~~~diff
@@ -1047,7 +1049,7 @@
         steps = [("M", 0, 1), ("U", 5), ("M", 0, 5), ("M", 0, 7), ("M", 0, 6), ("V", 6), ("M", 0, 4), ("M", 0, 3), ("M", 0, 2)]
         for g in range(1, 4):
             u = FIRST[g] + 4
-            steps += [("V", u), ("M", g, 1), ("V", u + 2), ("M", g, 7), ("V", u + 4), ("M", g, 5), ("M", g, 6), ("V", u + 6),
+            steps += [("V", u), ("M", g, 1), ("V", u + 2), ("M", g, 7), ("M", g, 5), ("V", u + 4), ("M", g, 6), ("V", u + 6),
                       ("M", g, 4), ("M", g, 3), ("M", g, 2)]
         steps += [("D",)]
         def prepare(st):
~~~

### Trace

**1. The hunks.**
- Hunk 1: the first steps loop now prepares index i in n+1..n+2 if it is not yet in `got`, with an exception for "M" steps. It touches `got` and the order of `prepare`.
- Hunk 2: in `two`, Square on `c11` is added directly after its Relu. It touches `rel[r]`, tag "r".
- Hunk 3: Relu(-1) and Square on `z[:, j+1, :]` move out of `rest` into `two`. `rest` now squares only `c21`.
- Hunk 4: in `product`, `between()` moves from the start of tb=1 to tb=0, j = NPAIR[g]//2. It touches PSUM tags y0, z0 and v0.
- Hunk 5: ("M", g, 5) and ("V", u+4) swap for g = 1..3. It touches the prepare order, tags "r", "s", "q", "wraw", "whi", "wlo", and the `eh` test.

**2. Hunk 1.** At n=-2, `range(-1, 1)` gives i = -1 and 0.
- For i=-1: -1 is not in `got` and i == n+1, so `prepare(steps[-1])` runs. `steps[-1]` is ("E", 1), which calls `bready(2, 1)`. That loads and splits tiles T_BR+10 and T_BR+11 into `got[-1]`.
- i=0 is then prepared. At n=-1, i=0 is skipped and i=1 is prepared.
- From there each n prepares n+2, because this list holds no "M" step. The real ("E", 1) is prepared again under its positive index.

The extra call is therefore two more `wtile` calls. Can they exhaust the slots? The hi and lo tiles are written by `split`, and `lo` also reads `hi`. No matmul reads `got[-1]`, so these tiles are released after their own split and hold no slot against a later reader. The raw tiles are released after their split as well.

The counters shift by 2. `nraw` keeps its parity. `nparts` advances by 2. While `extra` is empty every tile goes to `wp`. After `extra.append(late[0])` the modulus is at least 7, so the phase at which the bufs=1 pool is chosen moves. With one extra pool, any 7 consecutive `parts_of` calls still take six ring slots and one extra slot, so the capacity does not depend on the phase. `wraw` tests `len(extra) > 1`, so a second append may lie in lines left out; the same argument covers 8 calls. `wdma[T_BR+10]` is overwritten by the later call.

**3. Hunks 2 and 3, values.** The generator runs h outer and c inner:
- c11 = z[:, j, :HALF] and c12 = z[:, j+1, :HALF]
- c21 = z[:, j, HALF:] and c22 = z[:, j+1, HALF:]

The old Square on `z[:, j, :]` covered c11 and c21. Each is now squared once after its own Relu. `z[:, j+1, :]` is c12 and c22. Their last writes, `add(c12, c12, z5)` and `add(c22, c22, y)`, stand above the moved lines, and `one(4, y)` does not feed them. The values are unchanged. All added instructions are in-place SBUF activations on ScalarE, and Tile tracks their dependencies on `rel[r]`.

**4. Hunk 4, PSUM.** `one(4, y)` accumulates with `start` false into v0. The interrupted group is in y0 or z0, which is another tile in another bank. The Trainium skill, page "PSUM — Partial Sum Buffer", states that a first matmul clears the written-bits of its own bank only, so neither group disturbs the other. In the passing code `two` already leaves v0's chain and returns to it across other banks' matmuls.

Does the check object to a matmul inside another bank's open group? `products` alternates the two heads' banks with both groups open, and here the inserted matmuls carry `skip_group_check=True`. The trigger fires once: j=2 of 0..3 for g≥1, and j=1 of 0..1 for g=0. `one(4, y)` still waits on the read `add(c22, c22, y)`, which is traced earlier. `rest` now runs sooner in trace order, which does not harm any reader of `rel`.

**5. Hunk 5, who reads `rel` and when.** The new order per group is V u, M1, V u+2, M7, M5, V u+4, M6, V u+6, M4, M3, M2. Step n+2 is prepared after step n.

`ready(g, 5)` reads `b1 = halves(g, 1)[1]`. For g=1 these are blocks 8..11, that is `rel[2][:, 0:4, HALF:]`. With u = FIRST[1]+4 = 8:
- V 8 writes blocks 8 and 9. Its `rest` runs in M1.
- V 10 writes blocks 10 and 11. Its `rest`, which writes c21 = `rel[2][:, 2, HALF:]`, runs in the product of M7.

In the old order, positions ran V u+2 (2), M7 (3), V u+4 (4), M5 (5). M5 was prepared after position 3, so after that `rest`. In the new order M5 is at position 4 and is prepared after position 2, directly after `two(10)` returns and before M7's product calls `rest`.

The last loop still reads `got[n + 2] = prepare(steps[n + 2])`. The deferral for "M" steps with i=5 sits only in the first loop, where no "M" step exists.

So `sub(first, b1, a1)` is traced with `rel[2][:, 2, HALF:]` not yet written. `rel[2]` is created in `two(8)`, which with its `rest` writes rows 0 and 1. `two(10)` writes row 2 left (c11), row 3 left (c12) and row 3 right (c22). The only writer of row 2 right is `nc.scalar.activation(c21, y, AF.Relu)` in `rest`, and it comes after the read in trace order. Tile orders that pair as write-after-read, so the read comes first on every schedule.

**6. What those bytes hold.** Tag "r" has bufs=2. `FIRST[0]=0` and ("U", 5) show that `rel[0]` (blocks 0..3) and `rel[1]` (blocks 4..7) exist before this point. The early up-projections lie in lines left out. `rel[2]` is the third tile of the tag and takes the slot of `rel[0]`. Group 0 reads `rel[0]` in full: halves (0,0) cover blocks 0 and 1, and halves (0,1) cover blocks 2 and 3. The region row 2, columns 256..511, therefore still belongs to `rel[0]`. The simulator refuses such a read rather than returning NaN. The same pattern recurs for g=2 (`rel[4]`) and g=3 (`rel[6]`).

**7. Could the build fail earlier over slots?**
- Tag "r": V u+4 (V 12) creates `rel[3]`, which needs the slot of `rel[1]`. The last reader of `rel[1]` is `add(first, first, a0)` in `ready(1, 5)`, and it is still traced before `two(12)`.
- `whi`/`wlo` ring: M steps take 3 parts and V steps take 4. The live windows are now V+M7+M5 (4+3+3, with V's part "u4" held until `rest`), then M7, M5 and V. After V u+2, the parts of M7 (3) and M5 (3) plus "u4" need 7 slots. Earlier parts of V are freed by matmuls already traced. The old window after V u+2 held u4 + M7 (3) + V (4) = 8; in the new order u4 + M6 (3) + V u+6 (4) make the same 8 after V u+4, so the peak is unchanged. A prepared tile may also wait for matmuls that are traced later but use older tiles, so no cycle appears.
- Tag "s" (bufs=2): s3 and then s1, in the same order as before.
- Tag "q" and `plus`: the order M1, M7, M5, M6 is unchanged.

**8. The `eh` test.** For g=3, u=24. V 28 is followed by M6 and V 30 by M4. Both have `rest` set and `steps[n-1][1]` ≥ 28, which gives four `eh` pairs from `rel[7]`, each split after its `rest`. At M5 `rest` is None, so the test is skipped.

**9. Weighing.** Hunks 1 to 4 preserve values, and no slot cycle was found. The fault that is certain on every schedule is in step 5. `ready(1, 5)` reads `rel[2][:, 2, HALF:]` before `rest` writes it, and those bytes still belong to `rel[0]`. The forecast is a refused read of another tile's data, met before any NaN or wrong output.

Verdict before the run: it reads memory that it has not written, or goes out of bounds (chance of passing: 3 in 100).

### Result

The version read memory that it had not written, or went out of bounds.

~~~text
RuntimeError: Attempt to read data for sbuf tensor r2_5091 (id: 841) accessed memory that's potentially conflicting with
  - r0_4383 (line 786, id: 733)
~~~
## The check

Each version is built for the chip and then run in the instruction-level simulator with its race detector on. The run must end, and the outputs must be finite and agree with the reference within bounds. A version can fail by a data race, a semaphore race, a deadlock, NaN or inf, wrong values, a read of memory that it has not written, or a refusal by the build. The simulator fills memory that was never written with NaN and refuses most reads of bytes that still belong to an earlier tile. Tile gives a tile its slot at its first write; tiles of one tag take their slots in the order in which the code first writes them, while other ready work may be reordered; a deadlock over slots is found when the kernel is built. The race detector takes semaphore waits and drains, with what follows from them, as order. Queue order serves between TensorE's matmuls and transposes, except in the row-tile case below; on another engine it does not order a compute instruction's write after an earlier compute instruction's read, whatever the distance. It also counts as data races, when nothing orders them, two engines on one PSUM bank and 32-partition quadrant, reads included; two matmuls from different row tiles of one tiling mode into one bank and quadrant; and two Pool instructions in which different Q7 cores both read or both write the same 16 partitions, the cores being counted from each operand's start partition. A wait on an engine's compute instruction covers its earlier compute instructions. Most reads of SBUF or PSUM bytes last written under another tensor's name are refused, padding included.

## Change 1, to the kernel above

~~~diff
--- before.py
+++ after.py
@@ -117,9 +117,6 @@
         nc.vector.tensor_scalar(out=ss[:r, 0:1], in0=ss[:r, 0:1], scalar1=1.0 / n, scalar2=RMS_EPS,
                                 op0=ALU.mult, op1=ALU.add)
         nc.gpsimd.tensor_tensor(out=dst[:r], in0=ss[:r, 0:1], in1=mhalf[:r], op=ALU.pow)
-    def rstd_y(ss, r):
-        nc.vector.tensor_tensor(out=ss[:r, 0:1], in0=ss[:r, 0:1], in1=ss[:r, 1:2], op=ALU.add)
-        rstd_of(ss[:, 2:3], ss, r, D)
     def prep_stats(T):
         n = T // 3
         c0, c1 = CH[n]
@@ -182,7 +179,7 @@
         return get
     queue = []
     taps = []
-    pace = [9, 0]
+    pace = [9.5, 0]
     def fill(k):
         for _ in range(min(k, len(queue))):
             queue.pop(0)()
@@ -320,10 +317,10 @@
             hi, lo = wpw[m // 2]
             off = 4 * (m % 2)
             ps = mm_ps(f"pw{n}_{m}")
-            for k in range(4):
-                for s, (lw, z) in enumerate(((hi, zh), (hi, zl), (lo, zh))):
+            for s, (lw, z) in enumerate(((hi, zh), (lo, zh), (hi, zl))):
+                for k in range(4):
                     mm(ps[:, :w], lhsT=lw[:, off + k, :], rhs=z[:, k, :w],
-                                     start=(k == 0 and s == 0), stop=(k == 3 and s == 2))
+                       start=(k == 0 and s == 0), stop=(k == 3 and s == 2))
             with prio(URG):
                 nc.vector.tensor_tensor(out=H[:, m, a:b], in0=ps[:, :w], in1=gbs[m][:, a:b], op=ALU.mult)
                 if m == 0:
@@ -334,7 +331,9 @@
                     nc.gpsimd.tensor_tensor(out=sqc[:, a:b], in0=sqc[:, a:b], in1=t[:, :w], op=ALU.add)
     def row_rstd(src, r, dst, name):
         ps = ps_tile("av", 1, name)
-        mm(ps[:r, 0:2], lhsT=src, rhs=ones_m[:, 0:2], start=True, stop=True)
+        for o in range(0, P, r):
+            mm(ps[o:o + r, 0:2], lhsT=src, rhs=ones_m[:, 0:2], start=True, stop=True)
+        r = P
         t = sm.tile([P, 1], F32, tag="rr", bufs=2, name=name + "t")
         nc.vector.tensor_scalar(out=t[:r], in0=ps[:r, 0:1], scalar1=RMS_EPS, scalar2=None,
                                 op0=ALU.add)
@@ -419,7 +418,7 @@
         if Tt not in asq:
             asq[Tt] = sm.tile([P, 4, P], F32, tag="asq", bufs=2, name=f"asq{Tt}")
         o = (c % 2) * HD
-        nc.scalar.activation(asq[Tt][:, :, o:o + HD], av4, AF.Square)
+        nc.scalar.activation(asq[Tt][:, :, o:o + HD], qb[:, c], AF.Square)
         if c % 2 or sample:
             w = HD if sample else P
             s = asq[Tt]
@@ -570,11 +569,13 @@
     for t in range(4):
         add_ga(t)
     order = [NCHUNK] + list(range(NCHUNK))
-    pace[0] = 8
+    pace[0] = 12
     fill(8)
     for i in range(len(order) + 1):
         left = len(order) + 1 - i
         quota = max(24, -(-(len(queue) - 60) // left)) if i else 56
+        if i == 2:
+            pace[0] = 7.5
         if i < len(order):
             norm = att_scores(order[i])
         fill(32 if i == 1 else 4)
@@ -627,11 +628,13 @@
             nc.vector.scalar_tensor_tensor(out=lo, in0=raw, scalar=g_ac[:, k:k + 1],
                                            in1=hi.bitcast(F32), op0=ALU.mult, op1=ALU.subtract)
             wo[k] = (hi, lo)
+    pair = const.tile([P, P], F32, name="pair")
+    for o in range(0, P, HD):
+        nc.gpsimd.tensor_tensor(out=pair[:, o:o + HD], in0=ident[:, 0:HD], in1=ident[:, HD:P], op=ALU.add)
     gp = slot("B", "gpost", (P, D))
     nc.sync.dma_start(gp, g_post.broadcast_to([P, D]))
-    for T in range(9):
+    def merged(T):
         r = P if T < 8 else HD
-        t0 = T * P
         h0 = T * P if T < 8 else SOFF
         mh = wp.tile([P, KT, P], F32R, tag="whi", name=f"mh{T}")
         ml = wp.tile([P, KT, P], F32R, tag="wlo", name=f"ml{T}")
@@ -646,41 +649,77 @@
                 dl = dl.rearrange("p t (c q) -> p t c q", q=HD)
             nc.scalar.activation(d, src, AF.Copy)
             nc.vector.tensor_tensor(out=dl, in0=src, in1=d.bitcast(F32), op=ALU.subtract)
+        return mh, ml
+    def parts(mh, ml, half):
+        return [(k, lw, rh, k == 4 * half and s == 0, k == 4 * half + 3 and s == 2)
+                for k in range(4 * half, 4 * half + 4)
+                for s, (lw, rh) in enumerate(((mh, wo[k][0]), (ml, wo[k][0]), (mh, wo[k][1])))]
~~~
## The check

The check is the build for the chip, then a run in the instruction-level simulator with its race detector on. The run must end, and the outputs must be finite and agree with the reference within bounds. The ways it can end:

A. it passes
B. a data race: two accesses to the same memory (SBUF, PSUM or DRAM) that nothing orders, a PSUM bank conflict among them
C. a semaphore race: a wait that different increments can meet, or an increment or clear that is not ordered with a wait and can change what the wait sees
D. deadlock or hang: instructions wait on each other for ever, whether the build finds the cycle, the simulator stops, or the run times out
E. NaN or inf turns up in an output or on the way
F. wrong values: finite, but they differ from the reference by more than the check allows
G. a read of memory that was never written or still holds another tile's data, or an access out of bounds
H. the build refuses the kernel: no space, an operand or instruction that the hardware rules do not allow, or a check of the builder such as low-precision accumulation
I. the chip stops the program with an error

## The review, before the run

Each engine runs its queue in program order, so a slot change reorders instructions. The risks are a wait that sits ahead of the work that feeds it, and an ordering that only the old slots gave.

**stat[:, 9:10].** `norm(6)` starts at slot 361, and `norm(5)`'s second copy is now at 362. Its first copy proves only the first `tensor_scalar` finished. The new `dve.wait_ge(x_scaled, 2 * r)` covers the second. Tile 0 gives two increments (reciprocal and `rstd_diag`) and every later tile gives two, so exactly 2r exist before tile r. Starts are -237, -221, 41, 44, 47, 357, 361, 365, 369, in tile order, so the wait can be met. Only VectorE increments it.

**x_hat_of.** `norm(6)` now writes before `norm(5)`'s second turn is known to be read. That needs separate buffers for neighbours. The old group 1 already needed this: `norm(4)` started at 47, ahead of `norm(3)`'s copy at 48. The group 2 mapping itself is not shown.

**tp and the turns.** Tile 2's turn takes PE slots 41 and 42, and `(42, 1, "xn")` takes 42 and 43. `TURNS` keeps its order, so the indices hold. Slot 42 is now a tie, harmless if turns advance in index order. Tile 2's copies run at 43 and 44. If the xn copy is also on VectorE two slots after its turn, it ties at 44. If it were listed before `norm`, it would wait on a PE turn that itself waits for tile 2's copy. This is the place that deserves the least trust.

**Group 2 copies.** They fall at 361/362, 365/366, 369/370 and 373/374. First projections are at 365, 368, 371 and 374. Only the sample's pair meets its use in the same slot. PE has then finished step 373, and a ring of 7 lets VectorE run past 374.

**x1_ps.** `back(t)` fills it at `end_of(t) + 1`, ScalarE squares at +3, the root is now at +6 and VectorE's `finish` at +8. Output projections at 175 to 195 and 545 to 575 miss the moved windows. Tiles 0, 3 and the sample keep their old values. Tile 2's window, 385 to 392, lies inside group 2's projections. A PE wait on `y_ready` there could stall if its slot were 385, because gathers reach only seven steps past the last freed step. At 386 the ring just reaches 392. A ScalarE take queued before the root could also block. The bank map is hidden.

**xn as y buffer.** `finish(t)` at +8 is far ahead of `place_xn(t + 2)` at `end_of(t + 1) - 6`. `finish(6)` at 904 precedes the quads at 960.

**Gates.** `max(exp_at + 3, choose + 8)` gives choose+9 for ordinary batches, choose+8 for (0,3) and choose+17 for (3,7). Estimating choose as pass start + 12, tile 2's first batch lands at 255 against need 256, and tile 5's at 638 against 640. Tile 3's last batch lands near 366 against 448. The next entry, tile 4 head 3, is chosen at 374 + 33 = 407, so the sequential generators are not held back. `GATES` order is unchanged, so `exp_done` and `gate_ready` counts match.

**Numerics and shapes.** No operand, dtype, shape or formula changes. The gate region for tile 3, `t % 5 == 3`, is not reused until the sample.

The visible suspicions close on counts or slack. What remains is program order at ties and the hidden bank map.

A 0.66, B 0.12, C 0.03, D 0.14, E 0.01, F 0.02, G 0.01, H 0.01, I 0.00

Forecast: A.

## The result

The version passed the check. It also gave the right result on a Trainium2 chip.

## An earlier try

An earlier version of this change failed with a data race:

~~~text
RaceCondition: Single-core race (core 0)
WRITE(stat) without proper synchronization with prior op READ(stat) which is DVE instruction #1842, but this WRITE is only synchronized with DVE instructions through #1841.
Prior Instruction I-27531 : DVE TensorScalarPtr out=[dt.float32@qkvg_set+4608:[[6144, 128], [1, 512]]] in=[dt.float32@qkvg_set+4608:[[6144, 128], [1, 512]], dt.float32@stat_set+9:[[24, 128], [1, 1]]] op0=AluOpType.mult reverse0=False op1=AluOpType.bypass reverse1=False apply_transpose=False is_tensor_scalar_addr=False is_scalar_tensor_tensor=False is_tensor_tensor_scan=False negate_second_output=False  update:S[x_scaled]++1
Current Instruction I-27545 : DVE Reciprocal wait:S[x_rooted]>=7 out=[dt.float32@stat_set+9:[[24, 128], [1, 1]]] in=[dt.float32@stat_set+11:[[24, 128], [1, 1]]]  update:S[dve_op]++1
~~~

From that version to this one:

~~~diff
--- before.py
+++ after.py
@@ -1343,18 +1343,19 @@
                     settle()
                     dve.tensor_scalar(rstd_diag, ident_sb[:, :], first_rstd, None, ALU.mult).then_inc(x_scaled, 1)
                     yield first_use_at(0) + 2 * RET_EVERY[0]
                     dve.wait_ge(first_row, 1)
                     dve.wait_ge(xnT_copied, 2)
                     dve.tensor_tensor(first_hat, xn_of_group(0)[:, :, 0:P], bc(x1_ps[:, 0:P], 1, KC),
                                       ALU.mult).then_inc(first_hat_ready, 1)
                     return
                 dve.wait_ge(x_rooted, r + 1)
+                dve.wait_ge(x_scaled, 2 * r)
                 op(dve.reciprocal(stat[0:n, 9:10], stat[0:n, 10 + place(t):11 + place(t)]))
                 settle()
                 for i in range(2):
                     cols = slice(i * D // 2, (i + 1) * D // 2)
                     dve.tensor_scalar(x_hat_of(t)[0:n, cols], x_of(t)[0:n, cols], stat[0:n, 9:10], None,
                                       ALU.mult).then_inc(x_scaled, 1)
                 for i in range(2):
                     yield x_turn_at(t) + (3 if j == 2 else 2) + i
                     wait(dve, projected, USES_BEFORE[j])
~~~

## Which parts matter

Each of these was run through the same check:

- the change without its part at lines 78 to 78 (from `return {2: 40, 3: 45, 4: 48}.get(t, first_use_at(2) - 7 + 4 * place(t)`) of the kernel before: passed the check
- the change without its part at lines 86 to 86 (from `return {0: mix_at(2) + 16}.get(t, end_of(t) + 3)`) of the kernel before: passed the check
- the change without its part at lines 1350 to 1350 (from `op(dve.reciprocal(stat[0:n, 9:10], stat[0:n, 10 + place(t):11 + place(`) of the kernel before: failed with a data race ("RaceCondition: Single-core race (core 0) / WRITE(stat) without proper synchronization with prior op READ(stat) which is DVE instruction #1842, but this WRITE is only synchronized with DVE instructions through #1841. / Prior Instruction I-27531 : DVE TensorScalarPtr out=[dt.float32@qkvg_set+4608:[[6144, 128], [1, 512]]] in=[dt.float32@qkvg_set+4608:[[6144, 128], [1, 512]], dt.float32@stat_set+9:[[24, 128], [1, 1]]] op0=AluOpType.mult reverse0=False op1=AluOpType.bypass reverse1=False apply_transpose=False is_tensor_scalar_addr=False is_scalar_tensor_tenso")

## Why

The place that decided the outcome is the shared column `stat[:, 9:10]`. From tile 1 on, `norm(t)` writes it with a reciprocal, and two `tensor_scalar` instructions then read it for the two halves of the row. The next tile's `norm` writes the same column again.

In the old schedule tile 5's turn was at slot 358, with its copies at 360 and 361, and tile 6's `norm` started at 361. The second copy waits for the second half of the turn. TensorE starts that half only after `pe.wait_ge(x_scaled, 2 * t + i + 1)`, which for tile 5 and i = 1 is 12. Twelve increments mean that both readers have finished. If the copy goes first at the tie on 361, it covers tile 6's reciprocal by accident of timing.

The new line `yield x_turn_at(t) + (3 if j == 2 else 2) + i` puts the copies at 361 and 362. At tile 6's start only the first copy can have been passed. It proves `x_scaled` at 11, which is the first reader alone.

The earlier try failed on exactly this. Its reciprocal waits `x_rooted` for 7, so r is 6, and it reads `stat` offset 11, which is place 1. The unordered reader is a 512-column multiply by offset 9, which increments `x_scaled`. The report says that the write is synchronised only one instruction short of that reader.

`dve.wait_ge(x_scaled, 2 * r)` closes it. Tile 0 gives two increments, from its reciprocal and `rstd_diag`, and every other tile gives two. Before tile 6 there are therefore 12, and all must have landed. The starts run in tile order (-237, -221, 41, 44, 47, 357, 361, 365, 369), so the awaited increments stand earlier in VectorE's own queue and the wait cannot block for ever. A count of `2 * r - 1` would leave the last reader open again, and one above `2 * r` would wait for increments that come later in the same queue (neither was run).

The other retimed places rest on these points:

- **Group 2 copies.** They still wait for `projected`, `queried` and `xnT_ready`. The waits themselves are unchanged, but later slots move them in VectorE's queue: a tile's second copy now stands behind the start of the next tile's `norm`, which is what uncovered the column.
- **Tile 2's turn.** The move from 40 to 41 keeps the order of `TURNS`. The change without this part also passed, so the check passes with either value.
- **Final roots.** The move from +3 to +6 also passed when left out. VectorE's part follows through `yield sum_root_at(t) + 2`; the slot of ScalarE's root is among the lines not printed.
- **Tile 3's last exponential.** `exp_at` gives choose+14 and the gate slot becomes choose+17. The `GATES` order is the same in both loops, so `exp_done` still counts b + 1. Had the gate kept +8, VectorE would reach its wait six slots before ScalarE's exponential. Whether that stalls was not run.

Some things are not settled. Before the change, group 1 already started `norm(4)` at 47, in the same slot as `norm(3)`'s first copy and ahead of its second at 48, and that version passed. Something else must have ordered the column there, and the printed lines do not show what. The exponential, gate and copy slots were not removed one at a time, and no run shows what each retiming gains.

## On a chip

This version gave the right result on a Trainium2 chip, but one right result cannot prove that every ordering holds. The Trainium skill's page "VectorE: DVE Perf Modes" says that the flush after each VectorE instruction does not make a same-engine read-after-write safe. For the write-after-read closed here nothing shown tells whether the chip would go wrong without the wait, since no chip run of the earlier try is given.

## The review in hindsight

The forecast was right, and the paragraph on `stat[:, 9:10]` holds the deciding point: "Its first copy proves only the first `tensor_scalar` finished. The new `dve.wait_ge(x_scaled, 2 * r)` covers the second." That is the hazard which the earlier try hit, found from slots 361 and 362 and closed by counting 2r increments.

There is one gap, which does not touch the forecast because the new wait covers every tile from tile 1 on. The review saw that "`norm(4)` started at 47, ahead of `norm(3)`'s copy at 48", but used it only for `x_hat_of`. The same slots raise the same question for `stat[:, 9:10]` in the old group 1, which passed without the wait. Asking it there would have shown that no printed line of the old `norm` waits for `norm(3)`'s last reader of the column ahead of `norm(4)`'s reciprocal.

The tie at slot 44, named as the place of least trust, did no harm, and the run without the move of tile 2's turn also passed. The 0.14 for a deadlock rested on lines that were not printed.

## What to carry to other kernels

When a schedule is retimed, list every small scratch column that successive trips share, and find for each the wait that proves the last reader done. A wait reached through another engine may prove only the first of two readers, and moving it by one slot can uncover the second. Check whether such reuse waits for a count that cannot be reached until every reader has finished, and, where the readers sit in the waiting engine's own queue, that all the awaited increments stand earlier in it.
——
YOUR GOAL: Your response should be made up of the lines in the data that contain the word "skipped".

EXERCISE RESPONSE:
- i=0 is then prepared. At n=-1, i=0 is skipped and i=1 is prepared.
**8. The `eh` test.** For g=3, u=24. V 28 is followed by M6 and V 30 by M4. Both have `rest` set and `steps[n-1][1]` ≥ 28, which gives four `eh` pairs from `rel[7]`, each split after its `rest`. At M5 `rest` is None, so the test is skipped.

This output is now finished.